Stored dataset items
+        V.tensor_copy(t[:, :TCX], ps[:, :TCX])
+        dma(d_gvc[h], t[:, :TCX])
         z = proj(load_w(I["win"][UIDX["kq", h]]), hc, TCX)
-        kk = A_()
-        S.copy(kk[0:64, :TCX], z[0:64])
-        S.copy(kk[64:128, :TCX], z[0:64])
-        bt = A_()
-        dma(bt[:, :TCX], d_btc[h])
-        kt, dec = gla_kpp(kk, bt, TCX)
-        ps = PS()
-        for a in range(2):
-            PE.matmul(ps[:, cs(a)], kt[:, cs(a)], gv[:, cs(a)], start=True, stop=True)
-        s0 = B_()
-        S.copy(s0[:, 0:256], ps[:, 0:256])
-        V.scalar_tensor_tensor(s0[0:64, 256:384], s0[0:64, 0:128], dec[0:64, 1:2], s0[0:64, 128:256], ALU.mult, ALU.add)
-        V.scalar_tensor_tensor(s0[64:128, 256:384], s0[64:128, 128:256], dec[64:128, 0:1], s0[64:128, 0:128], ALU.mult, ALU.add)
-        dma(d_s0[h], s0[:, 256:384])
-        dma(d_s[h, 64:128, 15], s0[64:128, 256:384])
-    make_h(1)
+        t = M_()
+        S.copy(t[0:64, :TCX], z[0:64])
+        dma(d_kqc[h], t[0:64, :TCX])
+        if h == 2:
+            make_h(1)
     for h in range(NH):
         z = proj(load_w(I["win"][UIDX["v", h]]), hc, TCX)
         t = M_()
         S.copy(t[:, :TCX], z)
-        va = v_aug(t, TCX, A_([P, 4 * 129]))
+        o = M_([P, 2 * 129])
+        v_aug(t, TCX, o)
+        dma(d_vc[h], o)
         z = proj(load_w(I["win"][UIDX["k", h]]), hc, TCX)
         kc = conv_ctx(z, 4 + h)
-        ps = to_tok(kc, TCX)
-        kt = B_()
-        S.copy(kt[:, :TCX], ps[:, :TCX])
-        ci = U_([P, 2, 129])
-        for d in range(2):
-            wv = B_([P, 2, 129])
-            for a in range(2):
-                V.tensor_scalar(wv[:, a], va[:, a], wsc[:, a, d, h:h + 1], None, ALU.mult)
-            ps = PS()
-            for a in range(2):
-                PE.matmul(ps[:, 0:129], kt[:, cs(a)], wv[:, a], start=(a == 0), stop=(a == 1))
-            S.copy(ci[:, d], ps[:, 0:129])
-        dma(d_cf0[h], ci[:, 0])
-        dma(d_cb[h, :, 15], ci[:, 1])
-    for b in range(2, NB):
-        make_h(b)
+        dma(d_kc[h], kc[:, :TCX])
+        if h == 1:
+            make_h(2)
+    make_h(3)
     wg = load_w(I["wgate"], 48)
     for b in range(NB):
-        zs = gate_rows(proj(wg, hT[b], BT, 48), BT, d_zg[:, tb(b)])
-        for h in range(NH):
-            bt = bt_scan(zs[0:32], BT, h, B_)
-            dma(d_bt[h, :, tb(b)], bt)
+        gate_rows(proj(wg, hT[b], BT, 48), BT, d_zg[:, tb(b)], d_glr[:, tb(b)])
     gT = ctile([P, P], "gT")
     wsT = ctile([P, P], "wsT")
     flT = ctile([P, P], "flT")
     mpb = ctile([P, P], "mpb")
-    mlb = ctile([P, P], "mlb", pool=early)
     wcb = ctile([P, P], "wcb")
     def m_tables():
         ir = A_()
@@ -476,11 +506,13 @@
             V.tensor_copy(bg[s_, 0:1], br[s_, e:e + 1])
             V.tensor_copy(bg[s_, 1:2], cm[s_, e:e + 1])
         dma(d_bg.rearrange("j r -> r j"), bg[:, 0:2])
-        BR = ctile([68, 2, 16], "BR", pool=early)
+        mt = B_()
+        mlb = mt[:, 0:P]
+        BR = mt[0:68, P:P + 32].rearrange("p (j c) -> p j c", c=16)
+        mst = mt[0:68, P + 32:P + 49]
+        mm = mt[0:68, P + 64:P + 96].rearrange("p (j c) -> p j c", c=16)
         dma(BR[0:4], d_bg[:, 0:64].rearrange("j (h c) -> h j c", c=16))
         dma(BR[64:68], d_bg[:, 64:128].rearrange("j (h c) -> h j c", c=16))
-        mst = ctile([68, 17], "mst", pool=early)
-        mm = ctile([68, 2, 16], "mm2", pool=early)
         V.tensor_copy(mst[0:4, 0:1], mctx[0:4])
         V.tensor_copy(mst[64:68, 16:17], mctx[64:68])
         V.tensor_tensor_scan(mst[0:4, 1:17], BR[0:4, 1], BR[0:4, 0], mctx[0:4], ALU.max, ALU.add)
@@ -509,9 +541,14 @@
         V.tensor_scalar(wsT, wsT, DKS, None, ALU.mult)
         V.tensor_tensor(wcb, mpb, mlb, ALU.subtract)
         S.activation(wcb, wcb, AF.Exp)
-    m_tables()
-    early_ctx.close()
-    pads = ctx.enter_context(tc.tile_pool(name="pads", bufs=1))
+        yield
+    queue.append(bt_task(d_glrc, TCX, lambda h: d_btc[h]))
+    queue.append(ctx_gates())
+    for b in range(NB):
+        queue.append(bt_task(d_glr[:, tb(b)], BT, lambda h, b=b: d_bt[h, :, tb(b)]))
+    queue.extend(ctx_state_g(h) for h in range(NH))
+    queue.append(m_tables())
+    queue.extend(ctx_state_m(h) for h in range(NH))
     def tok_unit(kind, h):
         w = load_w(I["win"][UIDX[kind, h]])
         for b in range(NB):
==
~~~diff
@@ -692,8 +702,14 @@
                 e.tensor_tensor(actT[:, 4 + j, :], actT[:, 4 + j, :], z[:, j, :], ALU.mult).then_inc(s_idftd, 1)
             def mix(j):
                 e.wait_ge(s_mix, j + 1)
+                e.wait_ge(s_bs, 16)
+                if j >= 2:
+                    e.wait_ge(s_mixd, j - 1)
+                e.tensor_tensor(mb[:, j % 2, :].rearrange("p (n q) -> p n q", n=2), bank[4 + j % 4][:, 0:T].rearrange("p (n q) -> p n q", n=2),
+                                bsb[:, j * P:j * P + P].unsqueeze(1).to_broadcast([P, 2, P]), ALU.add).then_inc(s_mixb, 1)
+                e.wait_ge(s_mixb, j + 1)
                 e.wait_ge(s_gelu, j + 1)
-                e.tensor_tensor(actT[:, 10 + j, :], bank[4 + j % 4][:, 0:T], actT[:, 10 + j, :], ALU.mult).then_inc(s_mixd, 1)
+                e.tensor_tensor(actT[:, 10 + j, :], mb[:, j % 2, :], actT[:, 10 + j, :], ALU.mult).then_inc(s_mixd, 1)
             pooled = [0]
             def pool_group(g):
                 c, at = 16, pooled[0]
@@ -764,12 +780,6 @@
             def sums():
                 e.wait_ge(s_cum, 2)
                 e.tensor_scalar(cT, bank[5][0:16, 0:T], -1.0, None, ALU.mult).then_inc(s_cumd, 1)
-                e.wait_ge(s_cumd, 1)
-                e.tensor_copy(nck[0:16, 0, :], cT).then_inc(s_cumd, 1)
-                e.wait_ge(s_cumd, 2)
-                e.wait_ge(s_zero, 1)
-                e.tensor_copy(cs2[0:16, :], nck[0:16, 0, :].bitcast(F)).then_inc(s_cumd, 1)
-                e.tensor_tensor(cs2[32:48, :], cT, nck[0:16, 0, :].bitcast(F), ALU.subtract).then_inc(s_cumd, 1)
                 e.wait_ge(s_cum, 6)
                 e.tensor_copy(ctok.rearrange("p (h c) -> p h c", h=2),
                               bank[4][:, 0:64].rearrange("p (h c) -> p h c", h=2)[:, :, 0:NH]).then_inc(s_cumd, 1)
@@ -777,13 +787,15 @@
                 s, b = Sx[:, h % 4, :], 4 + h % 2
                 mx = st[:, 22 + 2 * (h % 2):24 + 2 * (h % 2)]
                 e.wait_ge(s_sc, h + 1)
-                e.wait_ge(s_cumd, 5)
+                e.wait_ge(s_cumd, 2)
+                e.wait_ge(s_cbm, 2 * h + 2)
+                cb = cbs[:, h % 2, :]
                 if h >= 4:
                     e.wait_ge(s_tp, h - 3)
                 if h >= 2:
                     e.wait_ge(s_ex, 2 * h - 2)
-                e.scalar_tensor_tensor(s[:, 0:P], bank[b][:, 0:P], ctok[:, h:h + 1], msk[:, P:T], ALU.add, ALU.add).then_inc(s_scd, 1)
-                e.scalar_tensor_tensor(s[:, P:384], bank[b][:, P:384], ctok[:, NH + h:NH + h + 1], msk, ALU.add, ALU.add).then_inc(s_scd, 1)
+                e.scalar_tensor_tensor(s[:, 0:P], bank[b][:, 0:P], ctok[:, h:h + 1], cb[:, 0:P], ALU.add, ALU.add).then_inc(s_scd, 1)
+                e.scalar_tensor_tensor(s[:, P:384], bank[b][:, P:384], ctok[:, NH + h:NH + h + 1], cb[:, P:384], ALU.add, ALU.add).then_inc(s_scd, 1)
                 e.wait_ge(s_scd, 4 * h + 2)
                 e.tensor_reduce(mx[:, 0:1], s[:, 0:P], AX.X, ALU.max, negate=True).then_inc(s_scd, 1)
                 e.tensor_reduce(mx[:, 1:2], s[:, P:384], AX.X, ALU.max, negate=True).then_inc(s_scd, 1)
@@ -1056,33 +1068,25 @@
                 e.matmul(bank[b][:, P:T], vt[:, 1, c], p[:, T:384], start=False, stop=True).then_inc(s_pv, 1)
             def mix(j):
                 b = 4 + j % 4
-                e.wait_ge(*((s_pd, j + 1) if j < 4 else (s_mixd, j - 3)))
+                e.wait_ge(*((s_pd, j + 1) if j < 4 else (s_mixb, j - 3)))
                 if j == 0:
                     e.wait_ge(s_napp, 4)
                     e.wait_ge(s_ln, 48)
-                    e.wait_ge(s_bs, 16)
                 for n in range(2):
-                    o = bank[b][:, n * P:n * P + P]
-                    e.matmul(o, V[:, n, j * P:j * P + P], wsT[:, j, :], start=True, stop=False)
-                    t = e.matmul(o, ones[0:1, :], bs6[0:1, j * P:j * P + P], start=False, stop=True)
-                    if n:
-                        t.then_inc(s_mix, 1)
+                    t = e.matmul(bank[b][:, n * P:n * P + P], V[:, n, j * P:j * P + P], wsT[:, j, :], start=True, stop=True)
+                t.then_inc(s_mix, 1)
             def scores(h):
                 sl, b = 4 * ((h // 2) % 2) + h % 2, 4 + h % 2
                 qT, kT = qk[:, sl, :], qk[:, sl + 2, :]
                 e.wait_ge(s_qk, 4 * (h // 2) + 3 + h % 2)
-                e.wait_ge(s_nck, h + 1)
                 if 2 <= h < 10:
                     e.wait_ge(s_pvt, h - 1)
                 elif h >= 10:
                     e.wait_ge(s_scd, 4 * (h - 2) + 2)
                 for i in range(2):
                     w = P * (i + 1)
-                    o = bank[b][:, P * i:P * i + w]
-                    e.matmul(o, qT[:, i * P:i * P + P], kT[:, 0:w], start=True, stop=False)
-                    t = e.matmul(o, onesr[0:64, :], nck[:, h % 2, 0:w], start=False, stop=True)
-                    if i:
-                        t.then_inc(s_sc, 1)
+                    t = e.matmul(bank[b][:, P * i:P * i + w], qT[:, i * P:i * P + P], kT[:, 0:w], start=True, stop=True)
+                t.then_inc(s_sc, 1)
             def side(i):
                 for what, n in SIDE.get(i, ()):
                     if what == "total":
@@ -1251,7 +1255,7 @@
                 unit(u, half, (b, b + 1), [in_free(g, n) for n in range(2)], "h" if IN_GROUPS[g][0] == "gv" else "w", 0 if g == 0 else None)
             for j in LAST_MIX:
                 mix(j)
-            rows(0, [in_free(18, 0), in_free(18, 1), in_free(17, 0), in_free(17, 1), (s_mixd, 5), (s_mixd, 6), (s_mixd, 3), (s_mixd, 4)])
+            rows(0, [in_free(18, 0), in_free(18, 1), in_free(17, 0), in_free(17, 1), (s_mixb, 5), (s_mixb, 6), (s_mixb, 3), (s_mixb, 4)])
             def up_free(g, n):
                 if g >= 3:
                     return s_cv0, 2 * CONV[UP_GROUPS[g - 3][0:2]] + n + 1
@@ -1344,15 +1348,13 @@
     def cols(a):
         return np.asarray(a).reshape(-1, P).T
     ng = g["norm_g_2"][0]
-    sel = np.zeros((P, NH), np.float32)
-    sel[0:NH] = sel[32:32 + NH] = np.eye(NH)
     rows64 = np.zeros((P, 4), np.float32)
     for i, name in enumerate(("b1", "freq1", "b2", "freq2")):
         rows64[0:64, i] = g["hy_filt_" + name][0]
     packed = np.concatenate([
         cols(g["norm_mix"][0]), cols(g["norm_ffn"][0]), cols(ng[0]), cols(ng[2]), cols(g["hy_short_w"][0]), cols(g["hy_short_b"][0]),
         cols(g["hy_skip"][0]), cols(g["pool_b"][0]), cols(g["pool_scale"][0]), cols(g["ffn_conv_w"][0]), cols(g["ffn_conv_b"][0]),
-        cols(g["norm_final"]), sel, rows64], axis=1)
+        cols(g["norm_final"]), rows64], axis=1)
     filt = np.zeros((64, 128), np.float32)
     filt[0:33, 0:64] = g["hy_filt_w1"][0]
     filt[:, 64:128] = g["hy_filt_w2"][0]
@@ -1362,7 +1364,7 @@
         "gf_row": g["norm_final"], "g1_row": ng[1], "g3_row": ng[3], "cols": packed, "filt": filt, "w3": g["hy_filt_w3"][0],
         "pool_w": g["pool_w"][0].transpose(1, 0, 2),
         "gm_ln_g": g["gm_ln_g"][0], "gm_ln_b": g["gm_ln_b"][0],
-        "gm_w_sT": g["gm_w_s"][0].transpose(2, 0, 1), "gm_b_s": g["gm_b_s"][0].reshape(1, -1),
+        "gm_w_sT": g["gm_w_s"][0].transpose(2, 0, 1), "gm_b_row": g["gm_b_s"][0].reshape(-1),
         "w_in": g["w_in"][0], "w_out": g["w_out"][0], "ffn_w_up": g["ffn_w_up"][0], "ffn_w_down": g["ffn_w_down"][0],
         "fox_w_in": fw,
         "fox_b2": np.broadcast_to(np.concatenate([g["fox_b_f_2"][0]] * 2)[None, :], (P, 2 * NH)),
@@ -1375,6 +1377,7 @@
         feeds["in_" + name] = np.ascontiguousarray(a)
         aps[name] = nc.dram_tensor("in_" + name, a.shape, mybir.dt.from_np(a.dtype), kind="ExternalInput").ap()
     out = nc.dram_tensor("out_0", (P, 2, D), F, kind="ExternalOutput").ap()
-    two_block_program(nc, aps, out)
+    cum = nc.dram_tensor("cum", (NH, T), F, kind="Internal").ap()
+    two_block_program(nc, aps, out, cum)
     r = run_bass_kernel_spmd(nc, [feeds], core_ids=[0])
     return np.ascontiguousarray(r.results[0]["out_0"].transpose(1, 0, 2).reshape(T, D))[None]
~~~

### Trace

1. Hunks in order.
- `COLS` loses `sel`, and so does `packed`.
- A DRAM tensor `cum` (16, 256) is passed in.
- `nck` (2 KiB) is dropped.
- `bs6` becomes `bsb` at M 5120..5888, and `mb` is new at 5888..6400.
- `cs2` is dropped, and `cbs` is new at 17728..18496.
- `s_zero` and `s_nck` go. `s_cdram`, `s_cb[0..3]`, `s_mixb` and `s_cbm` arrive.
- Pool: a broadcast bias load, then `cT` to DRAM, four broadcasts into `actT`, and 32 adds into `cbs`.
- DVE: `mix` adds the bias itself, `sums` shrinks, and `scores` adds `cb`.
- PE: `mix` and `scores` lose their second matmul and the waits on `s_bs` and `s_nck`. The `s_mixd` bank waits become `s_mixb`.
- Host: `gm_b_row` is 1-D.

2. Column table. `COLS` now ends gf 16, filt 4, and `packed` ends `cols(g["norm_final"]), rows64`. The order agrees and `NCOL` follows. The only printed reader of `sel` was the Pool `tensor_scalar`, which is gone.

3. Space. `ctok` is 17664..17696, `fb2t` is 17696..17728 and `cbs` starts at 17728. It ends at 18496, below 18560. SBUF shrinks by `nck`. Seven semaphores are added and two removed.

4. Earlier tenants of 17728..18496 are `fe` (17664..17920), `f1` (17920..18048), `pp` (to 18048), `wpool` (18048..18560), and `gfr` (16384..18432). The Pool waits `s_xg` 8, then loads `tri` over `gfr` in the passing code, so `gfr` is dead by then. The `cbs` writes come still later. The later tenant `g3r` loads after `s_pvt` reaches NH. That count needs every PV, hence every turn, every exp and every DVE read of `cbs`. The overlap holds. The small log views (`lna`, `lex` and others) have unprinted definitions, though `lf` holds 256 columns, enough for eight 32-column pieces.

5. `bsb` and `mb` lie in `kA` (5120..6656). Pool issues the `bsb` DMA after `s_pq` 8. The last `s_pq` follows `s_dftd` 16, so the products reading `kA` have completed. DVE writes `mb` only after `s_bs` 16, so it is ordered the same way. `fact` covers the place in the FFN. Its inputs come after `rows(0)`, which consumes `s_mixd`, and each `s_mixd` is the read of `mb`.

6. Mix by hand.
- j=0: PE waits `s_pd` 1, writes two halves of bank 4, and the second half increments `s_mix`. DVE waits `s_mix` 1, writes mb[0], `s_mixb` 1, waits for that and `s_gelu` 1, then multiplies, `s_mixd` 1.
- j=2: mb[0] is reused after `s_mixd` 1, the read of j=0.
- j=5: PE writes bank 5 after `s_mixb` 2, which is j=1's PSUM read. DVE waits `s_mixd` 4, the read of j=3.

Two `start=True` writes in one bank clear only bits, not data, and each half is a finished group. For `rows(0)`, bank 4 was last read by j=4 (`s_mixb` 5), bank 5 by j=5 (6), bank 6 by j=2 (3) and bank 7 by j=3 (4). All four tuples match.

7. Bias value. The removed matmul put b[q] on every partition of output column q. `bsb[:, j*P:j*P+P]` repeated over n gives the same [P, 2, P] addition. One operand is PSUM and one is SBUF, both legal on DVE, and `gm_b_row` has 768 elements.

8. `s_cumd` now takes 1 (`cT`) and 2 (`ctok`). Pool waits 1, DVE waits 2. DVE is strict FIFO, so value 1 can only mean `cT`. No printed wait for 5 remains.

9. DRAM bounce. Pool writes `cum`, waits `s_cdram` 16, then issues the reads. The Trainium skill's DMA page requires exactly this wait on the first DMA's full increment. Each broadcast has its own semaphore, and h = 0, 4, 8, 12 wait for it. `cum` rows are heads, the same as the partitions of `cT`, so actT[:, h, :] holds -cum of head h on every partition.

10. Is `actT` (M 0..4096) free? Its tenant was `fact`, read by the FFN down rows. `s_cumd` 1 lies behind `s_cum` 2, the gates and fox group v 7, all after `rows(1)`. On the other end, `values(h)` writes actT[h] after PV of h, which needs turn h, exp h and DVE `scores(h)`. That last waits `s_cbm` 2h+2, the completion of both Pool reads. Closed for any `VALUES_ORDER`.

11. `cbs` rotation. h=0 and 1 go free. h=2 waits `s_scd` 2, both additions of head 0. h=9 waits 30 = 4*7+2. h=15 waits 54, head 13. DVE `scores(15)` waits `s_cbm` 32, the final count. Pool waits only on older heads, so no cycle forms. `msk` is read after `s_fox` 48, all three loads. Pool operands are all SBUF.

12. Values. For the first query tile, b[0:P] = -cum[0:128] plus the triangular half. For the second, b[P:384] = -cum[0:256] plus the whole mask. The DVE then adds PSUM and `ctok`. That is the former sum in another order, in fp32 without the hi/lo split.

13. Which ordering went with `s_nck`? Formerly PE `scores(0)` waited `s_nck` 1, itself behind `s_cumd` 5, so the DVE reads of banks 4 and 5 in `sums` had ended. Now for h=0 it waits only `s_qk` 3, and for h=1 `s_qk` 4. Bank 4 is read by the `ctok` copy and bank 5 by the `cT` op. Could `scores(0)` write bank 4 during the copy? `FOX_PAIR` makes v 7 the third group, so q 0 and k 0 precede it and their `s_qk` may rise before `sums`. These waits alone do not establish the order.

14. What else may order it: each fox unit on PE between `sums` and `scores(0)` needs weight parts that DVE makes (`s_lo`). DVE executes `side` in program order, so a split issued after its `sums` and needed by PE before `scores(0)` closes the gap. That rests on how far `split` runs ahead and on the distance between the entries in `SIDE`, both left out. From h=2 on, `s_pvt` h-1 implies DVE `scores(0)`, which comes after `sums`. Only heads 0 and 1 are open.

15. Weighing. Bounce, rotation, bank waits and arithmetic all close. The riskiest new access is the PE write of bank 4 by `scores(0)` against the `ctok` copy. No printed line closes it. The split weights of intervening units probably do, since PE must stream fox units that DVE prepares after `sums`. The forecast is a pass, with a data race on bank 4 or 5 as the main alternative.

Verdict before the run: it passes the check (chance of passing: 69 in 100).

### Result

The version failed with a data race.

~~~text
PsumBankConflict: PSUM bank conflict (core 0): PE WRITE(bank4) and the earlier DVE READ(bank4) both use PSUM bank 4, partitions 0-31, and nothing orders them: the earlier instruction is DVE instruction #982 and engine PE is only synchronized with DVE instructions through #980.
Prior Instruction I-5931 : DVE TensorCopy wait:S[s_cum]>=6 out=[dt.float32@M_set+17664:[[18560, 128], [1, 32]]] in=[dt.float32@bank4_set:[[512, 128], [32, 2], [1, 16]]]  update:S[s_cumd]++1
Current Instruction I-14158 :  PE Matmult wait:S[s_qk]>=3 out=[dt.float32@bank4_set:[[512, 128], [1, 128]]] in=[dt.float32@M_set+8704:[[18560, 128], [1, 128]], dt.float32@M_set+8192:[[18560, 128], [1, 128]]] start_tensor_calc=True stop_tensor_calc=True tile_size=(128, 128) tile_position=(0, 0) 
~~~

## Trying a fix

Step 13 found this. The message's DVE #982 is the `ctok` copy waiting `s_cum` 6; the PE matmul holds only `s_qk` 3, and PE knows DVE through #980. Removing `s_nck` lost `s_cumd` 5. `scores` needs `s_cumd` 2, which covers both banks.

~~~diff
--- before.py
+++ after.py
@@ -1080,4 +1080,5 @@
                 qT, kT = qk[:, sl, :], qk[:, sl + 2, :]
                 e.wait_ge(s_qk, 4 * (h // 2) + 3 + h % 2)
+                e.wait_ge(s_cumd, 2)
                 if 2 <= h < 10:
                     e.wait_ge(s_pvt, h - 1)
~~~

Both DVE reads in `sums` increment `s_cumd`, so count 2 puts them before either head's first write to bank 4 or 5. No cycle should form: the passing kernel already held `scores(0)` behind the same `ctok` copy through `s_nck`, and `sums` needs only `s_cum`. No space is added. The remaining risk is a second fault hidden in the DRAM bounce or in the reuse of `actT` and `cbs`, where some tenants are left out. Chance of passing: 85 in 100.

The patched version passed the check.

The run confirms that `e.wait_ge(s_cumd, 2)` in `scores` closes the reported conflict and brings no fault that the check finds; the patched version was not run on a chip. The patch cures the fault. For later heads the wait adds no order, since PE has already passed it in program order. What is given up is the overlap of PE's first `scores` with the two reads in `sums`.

(Work to complete)
Reproduce each line of the records in which "rotation" appears.

(Reply to the task)
11. `cbs` rotation. h=0 and 1 go free. h=2 waits `s_scd` 2, both additions of head 0. h=9 waits 30 = 4*7+2. h=15 waits 54, head 13. DVE `scores(15)` waits `s_cbm` 32, the final count. Pool waits only on older heads, so no cycle forms. `msk` is read after `s_fox` 48, all three loads. Pool operands are all SBUF.
15. Weighing. Bounce, rotation, bank waits and arithmetic all close. The riskiest new access is the PE write of bank 4 by `scores(0)` against the `ctok` copy. No printed line closes it. The split weights of intervening units probably do, since PE must stream fox units that DVE prepares after `sums`. The forecast is a pass, with a data race on bank 4 or 5 as the main alternative.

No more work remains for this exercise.